*Work required*: Everything from the first line below through the line with "HG_HEADS = 4" is to be transcribed exactly, and nothing past it.

* * * * *

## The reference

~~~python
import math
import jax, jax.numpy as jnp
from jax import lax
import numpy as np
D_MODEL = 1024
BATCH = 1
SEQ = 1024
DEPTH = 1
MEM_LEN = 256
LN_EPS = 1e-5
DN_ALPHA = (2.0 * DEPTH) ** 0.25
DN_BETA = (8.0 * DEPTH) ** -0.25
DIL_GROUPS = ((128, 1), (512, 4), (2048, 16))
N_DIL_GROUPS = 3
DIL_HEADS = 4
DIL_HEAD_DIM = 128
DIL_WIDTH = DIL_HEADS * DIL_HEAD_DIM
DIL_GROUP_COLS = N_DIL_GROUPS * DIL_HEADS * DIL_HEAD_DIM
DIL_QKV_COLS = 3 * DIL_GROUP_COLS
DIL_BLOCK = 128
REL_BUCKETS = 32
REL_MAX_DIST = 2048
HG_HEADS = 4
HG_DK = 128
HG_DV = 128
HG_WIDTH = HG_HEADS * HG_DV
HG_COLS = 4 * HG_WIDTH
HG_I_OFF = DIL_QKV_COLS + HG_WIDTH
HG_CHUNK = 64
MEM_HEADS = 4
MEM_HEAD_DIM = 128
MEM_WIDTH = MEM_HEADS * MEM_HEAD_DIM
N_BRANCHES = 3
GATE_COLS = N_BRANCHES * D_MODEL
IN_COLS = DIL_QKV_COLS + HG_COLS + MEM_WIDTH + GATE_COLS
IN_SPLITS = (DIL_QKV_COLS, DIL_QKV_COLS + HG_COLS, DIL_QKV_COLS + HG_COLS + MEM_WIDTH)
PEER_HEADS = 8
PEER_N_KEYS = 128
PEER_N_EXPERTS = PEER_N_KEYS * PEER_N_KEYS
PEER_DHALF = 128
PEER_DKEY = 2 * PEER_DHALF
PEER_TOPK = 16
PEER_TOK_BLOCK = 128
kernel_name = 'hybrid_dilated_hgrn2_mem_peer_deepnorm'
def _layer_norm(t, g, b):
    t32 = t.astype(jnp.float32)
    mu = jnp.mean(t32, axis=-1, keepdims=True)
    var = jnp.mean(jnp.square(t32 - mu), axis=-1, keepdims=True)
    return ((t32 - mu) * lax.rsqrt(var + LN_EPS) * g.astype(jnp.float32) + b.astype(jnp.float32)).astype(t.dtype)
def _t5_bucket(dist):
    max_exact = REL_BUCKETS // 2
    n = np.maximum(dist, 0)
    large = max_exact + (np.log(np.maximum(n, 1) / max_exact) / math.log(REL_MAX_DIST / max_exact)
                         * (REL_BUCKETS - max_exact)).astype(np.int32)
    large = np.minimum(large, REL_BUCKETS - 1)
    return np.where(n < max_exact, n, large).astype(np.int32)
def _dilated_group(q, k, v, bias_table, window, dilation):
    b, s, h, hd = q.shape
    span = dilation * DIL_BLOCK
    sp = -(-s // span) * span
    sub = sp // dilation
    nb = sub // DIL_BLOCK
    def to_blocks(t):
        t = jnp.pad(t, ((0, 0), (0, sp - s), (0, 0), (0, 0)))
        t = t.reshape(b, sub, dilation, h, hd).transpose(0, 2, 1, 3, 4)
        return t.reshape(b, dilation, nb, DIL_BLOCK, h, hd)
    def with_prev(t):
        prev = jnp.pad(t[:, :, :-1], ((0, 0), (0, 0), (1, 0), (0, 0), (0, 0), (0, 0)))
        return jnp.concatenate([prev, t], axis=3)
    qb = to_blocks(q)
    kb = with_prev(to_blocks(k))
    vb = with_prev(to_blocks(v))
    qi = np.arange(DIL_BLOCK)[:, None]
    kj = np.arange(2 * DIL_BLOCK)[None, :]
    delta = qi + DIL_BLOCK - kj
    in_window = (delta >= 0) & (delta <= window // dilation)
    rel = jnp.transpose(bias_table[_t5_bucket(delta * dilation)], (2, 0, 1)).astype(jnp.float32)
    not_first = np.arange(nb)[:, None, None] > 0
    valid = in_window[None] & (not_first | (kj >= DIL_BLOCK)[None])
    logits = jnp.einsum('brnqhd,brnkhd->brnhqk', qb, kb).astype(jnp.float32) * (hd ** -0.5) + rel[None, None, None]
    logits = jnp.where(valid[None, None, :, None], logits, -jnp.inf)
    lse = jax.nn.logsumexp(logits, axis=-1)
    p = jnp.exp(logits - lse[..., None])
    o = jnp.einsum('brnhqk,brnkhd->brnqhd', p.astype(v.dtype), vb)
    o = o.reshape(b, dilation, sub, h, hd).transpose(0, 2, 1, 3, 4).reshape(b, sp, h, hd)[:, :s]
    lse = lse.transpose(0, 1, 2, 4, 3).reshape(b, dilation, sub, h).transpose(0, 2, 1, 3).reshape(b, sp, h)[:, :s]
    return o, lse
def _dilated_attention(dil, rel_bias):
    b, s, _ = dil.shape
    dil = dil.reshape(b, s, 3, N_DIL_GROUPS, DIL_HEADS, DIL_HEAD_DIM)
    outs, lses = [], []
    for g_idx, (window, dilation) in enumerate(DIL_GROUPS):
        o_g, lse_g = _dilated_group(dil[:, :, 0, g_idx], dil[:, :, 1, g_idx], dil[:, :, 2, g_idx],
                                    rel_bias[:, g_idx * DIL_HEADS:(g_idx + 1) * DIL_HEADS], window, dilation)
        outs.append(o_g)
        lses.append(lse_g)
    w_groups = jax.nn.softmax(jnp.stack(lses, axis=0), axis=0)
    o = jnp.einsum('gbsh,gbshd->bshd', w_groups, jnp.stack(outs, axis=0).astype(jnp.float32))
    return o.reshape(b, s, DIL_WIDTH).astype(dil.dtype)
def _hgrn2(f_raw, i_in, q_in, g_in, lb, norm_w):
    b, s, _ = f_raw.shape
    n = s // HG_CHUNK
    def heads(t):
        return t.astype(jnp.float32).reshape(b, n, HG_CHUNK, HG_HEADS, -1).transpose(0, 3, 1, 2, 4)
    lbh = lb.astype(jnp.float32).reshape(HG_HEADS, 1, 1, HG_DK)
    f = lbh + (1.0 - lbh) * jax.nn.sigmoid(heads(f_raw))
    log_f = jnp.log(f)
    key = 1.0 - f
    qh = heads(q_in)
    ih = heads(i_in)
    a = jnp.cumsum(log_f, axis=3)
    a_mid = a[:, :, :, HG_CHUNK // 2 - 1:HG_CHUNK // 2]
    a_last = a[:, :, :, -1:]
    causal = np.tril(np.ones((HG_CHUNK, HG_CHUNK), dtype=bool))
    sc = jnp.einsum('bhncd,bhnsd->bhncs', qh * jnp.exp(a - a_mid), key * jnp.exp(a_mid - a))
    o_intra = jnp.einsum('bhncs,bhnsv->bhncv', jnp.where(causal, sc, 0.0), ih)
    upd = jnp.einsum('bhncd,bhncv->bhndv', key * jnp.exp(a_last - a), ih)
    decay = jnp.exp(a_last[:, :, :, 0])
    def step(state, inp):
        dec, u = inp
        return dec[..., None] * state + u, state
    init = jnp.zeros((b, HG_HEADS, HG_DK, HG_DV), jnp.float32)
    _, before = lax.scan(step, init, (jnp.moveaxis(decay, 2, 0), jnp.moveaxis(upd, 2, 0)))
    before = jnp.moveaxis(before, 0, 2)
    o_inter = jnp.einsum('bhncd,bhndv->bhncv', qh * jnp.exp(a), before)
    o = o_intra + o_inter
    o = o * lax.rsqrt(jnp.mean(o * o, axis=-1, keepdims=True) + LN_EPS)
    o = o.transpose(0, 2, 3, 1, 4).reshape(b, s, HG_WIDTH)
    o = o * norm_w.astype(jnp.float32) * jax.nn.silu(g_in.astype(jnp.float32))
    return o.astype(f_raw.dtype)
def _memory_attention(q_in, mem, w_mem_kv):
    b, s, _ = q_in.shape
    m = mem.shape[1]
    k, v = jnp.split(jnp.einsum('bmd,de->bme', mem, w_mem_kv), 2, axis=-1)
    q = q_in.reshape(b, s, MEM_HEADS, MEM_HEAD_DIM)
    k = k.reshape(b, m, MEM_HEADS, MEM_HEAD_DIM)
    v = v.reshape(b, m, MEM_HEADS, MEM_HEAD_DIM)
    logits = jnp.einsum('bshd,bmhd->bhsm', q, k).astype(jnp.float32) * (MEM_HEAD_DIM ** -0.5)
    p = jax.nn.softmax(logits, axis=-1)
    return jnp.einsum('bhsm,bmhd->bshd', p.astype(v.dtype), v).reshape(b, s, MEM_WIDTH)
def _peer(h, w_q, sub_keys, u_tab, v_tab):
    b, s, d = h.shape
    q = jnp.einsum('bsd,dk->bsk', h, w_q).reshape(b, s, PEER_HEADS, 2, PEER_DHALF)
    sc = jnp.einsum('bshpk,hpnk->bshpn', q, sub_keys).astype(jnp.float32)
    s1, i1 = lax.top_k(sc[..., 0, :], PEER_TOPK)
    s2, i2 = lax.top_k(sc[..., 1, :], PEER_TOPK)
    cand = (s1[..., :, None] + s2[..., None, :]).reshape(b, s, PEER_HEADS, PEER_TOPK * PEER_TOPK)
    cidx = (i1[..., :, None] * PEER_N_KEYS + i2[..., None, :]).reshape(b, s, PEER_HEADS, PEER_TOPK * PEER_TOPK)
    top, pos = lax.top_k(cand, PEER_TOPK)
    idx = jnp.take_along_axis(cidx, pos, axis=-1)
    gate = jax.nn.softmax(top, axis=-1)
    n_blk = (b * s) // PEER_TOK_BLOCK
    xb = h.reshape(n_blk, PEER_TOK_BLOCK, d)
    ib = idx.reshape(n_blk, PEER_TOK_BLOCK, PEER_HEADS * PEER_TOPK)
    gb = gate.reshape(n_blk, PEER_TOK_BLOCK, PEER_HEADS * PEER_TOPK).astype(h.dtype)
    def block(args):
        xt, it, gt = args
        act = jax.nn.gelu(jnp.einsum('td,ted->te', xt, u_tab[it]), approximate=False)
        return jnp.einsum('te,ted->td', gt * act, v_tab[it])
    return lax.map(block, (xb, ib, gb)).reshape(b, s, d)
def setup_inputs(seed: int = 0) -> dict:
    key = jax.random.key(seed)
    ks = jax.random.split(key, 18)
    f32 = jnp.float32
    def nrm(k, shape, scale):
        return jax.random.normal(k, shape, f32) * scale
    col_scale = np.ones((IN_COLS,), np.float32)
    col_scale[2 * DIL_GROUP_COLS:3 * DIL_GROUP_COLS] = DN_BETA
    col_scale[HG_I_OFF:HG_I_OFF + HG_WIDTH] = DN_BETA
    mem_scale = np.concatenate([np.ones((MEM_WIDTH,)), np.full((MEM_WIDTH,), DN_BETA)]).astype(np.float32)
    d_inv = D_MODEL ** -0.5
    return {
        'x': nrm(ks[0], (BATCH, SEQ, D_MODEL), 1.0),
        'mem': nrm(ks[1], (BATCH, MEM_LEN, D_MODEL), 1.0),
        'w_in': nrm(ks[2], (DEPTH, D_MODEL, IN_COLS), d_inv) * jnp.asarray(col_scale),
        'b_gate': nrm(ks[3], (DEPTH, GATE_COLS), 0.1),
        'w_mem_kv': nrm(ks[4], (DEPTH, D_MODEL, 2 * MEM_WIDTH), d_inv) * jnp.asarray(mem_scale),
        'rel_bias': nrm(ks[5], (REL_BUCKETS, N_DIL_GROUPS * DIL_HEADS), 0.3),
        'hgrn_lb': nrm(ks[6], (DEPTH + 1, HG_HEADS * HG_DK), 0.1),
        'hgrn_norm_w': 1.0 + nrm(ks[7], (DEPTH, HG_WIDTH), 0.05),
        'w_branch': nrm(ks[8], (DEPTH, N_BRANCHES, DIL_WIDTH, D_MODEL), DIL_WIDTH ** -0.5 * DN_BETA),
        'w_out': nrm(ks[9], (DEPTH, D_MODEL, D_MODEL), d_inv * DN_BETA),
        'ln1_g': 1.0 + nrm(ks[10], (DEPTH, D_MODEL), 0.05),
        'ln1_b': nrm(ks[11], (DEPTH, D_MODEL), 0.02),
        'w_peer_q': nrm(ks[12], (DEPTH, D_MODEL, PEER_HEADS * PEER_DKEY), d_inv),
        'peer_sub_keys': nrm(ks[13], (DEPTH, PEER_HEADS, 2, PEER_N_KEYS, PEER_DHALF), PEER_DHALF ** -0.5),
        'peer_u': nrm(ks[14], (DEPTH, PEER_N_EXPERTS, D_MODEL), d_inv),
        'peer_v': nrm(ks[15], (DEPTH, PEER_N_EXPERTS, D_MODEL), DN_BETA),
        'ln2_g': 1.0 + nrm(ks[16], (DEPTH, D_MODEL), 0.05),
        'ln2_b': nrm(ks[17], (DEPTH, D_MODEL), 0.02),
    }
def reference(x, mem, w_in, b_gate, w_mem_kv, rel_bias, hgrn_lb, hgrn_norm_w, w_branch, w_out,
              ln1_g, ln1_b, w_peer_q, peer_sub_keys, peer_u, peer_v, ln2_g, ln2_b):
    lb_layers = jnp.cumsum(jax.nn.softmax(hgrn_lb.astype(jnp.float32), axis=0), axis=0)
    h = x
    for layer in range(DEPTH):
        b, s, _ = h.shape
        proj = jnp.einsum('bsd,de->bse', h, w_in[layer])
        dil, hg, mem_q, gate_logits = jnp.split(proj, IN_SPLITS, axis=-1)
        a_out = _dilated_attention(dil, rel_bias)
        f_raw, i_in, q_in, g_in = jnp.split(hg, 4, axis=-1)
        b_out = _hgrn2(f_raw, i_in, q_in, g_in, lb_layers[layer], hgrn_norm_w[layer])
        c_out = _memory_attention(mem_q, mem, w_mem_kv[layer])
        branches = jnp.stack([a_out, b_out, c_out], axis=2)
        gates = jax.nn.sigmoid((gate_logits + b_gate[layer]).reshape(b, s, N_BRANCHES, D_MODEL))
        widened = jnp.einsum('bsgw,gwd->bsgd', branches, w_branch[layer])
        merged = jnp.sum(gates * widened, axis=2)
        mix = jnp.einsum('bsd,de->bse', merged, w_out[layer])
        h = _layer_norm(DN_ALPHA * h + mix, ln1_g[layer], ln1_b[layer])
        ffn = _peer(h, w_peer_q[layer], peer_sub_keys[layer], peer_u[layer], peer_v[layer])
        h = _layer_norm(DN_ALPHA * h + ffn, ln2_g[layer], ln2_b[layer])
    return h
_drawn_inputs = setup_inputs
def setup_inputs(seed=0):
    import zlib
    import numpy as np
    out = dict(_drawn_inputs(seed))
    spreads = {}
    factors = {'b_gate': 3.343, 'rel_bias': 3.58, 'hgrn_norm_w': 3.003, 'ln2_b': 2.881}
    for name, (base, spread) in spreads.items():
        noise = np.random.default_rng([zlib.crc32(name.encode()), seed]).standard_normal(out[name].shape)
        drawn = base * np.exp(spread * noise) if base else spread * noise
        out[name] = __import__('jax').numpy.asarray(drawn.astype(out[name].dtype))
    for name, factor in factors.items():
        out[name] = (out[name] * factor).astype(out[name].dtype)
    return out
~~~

* * * * *

*Worked solution*:
## The reference

~~~python
import math
import jax, jax.numpy as jnp
from jax import lax
import numpy as np
D_MODEL = 1024
BATCH = 1
SEQ = 1024
DEPTH = 1
MEM_LEN = 256
LN_EPS = 1e-5
DN_ALPHA = (2.0 * DEPTH) ** 0.25
DN_BETA = (8.0 * DEPTH) ** -0.25
DIL_GROUPS = ((128, 1), (512, 4), (2048, 16))
N_DIL_GROUPS = 3
DIL_HEADS = 4
DIL_HEAD_DIM = 128
DIL_WIDTH = DIL_HEADS * DIL_HEAD_DIM
DIL_GROUP_COLS = N_DIL_GROUPS * DIL_HEADS * DIL_HEAD_DIM
DIL_QKV_COLS = 3 * DIL_GROUP_COLS
DIL_BLOCK = 128
REL_BUCKETS = 32
REL_MAX_DIST = 2048
HG_HEADS = 4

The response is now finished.